BEGIN Supplied entries

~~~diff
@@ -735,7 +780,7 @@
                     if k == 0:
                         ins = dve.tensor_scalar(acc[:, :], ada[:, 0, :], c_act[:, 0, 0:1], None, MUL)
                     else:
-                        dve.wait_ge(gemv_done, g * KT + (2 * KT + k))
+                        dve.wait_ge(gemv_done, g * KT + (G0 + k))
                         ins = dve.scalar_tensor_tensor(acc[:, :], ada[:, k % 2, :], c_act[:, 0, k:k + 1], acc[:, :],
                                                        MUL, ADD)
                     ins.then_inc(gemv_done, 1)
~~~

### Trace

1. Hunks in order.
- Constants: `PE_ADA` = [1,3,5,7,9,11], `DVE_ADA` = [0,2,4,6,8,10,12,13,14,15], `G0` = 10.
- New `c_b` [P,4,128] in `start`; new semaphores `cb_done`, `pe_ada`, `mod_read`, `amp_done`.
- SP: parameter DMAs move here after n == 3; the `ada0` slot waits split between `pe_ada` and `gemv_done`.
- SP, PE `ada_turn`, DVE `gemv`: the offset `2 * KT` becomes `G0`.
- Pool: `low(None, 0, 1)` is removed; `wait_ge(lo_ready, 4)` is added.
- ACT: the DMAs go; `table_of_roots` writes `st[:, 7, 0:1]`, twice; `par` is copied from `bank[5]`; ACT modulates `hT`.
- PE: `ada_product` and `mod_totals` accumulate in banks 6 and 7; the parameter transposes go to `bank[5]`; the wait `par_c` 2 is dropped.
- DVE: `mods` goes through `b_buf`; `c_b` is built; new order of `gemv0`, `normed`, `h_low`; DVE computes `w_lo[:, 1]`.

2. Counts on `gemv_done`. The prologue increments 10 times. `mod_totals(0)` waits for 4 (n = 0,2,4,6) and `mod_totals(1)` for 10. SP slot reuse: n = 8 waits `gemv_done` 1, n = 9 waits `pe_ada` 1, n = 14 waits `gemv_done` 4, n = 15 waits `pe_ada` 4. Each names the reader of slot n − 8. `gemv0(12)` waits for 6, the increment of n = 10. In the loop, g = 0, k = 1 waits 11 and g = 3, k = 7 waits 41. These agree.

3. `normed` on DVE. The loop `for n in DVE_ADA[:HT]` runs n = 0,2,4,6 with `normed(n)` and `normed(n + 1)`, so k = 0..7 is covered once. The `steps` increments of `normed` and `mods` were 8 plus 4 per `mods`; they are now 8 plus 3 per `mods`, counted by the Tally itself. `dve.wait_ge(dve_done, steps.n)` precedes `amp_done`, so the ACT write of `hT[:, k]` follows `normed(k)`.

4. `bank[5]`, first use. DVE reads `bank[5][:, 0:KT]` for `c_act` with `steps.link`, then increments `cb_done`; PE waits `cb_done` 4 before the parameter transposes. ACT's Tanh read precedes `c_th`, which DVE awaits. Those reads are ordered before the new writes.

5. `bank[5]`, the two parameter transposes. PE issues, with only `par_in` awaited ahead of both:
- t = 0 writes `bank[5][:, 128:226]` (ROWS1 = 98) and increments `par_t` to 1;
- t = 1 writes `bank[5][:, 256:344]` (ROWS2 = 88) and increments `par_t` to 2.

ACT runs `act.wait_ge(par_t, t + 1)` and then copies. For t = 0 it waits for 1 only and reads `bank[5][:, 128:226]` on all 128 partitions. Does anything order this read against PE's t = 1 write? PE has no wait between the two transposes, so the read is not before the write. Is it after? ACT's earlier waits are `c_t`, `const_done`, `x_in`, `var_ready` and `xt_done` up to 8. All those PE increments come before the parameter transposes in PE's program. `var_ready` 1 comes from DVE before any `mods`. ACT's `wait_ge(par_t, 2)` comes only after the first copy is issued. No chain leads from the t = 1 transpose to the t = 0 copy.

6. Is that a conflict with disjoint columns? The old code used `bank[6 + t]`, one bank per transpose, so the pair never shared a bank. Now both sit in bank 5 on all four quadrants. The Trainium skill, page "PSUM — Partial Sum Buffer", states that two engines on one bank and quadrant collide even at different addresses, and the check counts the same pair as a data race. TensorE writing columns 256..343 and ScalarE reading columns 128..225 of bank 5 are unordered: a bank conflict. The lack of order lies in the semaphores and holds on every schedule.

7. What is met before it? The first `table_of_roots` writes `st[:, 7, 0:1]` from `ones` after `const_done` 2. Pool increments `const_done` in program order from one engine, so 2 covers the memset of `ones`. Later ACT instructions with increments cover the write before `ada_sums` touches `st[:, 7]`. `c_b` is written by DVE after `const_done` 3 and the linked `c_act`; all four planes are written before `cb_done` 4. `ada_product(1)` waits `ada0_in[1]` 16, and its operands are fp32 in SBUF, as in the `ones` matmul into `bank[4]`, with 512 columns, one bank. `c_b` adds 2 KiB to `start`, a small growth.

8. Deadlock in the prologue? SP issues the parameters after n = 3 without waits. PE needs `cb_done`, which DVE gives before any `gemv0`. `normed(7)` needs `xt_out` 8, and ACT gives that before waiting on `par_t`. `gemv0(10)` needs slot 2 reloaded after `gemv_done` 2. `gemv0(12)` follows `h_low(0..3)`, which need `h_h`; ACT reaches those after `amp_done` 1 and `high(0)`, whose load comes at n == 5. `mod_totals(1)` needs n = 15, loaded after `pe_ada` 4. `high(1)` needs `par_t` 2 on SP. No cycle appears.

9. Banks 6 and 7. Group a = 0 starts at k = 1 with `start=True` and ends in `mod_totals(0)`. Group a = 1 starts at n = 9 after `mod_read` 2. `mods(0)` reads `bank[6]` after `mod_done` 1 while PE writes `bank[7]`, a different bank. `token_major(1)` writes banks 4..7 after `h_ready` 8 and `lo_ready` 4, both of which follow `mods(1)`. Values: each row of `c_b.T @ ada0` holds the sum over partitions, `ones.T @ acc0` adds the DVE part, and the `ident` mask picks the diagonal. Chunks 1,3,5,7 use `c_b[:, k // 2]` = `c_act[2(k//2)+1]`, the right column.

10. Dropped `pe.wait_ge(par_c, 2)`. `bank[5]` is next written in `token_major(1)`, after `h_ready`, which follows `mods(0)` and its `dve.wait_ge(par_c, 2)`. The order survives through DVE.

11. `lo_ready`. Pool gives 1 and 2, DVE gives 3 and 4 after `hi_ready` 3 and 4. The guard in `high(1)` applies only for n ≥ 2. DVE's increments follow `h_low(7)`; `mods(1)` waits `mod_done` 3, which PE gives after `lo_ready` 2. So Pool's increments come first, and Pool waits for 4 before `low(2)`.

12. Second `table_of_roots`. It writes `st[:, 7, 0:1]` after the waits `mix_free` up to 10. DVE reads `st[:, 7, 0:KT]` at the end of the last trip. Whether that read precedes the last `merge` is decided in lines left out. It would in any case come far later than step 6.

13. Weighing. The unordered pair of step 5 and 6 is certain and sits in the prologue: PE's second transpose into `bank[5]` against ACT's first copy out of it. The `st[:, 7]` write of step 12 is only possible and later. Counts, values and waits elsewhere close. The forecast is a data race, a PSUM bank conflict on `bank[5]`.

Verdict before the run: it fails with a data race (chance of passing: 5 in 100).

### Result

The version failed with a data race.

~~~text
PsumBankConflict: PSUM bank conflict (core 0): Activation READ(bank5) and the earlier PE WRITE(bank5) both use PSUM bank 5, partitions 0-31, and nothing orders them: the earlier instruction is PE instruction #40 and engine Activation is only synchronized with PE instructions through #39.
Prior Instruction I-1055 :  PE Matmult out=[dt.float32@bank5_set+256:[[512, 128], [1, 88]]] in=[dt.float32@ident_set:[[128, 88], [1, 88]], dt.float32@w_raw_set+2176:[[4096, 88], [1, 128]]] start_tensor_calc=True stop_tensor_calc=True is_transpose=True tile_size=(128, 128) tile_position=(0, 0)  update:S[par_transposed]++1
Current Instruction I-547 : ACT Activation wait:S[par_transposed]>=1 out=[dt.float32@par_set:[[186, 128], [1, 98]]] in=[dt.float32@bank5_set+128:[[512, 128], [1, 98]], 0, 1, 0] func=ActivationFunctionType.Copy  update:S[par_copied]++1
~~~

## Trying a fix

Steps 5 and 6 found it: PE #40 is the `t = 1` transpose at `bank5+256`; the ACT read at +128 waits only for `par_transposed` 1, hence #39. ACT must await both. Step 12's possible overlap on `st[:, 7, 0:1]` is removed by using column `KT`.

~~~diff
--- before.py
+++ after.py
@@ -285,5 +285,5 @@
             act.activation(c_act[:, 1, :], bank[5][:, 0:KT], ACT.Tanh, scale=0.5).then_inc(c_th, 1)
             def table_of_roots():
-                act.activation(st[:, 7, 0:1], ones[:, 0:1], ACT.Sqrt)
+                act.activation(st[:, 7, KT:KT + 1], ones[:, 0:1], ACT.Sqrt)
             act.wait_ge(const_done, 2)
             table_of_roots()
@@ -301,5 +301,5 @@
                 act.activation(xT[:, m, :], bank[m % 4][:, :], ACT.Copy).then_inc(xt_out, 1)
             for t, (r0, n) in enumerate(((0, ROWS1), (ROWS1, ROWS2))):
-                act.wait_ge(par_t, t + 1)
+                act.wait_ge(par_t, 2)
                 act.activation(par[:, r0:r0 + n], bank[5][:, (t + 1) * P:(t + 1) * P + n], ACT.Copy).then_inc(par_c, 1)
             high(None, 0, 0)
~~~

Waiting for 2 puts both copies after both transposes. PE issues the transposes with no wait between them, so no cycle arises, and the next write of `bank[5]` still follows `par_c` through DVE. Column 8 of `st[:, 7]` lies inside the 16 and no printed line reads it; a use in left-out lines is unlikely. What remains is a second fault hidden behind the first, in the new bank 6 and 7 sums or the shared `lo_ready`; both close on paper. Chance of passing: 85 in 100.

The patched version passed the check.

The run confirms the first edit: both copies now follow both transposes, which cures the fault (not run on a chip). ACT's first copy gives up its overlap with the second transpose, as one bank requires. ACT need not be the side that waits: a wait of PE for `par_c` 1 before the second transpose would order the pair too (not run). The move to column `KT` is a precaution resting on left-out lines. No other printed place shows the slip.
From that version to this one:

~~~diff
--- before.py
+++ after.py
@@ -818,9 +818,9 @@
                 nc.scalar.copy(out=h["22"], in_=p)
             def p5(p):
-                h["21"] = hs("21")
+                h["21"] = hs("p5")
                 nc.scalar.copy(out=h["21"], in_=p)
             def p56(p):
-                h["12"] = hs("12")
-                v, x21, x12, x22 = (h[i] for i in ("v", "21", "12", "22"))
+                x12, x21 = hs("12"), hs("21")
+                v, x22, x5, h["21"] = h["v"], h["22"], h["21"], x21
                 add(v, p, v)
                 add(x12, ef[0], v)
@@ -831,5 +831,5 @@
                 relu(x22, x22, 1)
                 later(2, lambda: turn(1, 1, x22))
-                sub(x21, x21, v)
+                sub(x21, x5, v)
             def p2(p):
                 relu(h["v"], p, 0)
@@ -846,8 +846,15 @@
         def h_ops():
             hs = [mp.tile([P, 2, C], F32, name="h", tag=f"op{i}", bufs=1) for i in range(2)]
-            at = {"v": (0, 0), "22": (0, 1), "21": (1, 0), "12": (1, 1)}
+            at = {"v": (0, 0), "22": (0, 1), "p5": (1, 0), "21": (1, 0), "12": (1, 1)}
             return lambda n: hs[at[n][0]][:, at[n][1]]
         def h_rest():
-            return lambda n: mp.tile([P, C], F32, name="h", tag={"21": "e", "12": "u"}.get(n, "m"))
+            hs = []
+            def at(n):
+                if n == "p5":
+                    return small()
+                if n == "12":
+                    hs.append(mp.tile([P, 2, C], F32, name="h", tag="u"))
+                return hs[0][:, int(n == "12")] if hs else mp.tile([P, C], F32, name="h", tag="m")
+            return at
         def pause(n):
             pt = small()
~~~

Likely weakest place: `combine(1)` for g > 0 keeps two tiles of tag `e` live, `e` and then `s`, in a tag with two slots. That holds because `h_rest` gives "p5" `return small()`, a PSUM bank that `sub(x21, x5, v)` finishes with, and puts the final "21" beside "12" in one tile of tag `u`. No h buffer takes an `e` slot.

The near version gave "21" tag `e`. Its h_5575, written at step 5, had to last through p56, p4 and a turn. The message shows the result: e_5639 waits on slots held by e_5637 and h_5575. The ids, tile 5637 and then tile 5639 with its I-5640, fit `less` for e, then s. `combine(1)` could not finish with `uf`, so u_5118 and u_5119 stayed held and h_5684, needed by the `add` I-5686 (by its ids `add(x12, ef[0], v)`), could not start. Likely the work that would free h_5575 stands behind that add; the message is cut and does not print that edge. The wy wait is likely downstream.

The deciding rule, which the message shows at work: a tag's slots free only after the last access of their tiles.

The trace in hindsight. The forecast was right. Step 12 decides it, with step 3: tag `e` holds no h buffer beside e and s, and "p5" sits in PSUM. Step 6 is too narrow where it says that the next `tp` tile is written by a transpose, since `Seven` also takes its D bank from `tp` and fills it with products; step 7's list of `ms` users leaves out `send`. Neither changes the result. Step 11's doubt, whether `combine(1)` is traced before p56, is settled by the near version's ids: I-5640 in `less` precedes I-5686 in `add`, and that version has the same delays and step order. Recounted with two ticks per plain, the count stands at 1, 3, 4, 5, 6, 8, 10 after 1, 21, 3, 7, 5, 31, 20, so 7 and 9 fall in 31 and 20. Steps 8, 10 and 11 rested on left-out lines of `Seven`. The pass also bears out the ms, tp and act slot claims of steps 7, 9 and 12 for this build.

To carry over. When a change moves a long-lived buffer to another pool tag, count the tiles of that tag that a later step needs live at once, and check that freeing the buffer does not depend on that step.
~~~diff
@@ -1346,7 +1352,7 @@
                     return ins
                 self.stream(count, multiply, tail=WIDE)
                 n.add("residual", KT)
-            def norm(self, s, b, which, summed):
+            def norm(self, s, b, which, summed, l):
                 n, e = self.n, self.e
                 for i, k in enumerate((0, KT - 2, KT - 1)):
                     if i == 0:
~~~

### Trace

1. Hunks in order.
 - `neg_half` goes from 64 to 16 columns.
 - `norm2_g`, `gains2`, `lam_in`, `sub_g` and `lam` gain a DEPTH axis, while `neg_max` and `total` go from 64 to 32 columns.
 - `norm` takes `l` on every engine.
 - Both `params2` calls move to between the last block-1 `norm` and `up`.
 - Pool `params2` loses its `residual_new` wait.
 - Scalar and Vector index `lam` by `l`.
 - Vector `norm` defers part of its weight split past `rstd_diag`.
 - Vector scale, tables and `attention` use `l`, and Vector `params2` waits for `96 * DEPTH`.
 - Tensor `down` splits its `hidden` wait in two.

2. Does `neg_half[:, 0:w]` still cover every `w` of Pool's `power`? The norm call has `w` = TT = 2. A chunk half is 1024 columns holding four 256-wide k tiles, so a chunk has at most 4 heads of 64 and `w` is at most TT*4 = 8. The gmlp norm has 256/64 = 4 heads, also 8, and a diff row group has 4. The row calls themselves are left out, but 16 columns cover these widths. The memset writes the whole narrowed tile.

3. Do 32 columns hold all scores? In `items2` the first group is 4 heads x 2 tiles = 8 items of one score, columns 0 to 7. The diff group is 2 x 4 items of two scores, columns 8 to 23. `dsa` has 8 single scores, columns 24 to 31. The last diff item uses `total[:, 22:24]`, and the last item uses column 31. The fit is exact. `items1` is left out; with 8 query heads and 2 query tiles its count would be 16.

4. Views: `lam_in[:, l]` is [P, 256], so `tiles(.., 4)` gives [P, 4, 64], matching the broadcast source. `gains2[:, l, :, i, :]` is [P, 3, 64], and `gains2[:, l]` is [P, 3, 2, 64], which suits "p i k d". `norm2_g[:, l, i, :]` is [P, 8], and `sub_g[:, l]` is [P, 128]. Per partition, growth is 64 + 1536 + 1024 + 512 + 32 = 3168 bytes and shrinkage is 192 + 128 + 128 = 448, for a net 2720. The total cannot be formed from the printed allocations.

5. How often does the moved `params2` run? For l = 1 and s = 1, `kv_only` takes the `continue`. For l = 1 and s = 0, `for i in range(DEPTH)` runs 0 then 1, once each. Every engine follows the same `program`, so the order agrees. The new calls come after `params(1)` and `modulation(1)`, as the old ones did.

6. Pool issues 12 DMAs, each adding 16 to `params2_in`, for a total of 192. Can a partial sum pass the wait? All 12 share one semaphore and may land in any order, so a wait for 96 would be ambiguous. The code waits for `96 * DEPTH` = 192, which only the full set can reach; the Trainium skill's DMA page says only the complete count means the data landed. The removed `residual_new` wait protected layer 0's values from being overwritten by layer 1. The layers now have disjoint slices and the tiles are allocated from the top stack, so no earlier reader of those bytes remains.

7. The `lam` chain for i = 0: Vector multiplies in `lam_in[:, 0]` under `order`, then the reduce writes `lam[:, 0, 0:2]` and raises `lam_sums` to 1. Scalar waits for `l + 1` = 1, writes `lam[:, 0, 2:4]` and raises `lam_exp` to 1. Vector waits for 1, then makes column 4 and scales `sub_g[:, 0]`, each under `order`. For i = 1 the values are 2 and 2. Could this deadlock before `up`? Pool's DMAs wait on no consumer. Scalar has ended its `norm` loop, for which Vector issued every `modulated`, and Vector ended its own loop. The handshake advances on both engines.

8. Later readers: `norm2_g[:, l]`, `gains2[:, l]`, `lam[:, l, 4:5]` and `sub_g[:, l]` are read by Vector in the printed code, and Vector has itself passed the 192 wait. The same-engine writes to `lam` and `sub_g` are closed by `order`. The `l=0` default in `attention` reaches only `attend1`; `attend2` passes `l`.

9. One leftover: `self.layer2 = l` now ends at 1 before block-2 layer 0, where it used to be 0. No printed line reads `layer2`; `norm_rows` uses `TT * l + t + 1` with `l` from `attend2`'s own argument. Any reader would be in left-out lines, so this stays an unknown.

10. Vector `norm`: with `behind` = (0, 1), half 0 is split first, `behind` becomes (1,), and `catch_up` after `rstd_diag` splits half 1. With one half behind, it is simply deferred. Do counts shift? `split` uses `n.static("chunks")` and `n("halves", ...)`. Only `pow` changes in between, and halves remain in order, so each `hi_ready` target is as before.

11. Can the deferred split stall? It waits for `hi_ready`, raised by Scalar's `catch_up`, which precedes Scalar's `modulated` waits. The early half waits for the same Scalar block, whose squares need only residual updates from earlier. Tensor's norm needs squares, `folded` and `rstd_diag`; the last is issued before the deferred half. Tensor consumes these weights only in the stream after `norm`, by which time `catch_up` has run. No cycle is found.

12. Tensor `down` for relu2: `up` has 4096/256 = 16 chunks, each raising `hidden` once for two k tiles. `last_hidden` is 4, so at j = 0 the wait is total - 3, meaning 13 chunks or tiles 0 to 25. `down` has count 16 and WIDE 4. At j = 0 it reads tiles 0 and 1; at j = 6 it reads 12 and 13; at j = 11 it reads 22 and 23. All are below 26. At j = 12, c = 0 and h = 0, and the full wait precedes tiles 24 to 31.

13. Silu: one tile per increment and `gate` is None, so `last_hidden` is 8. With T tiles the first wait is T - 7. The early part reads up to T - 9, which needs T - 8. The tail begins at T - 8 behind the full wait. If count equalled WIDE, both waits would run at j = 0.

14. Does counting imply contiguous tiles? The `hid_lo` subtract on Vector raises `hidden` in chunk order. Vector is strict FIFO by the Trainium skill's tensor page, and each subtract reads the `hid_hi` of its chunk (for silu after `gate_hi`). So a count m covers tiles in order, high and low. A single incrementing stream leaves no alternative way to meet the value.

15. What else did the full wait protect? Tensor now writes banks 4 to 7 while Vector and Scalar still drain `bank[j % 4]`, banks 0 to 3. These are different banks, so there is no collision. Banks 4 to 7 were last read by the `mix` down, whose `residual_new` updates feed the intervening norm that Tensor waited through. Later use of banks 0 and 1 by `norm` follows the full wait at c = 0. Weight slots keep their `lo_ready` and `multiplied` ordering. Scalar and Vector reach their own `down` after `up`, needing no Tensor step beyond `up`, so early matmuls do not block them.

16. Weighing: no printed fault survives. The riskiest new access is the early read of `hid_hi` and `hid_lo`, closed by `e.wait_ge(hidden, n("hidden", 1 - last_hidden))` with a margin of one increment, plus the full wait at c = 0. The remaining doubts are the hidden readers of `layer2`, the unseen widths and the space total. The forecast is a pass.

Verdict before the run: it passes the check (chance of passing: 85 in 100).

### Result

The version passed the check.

END Supplied entries

Your assignment
Among the entries above, find the line with "the new writes." and the line with "- t = 1 writes"; give again exactly these two lines and all lines between them.

Response to this task
4. `bank[5]`, first use. DVE reads `bank[5][:, 0:KT]` for `c_act` with `steps.link`, then increments `cb_done`; PE waits `cb_done` 4 before the parameter transposes. ACT's Tanh read precedes `c_th`, which DVE awaits. Those reads are ordered before the new writes.

5. `bank[5]`, the two parameter transposes. PE issues, with only `par_in` awaited ahead of both:
- t = 0 writes `bank[5][:, 128:226]` (ROWS1 = 98) and increments `par_t` to 1;
- t = 1 writes `bank[5][:, 256:344]` (ROWS2 = 88) and increments `par_t` to 2.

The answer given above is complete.